## Prompt
Please repeat, from the entries that follow, the lines from the one containing "tag's third tile." through the one containing "Tile S_4106 (needed" exactly, adding nothing.

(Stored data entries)
****************

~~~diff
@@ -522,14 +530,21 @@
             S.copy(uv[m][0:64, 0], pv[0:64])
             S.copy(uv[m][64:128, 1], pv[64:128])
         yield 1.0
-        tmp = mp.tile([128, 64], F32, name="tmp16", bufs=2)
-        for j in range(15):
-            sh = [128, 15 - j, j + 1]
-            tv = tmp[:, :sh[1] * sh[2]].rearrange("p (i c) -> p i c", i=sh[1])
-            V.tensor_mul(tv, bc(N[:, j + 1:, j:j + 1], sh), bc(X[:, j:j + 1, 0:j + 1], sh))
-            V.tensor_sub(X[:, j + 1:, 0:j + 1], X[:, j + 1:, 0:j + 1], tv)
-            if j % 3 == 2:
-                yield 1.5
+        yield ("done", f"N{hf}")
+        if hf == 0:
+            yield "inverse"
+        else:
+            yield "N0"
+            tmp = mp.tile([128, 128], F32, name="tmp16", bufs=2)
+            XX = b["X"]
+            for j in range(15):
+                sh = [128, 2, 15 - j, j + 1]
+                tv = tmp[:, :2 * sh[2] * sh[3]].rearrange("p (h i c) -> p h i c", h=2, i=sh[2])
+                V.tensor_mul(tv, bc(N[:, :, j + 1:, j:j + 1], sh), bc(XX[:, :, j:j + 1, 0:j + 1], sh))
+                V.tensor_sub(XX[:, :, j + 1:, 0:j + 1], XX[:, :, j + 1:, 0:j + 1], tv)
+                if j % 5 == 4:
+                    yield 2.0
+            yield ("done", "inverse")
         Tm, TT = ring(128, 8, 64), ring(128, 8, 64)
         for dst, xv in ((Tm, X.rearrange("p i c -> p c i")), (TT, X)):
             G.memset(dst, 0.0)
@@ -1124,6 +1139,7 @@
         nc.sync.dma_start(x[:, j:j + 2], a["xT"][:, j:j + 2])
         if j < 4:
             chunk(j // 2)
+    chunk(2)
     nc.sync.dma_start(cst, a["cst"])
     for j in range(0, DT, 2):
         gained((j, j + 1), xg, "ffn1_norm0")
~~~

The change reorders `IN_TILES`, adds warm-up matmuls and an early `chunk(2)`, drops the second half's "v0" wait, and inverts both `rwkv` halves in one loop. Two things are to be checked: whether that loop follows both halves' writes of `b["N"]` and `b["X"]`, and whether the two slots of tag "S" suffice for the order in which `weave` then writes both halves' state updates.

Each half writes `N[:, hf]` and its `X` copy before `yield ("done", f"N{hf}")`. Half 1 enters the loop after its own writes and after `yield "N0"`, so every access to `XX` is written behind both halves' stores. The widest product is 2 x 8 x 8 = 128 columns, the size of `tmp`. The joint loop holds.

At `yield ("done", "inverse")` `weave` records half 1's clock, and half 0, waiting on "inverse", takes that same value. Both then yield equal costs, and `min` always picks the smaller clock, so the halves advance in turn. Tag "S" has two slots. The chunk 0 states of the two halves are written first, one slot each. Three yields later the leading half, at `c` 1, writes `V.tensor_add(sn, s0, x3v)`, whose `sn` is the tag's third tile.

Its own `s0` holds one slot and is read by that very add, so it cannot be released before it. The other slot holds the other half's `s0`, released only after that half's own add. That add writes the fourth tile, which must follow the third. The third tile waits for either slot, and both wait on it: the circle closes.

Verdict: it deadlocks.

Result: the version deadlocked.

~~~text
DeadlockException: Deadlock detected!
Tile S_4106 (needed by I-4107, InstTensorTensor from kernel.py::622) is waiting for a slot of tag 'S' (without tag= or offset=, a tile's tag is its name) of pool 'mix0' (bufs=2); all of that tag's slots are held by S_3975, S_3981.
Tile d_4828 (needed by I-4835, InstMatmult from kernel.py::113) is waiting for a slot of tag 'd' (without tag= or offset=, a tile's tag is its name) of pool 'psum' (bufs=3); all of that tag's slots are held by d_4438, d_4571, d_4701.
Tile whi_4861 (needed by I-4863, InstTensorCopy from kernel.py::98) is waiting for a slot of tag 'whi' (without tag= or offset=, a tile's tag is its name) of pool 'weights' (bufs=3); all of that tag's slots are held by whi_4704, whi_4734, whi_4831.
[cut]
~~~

****************

## Answer
At `yield ("done", "inverse")` `weave` records half 1's clock, and half 0, waiting on "inverse", takes that same value. Both then yield equal costs, and `min` always picks the smaller clock, so the halves advance in turn. Tag "S" has two slots. The chunk 0 states of the two halves are written first, one slot each. Three yields later the leading half, at `c` 1, writes `V.tensor_add(sn, s0, x3v)`, whose `sn` is the tag's third tile.

Its own `s0` holds one slot and is read by that very add, so it cannot be released before it. The other slot holds the other half's `s0`, released only after that half's own add. That add writes the fourth tile, which must follow the third. The third tile waits for either slot, and both wait on it: the circle closes.

Verdict: it deadlocks.

Result: the version deadlocked.

~~~text
DeadlockException: Deadlock detected!
Tile S_4106 (needed by I-4107, InstTensorTensor from kernel.py::622) is waiting for a slot of tag 'S' (without tag= or offset=, a tile's tag is its name) of pool 'mix0' (bufs=2); all of that tag's slots are held by S_3975, S_3981.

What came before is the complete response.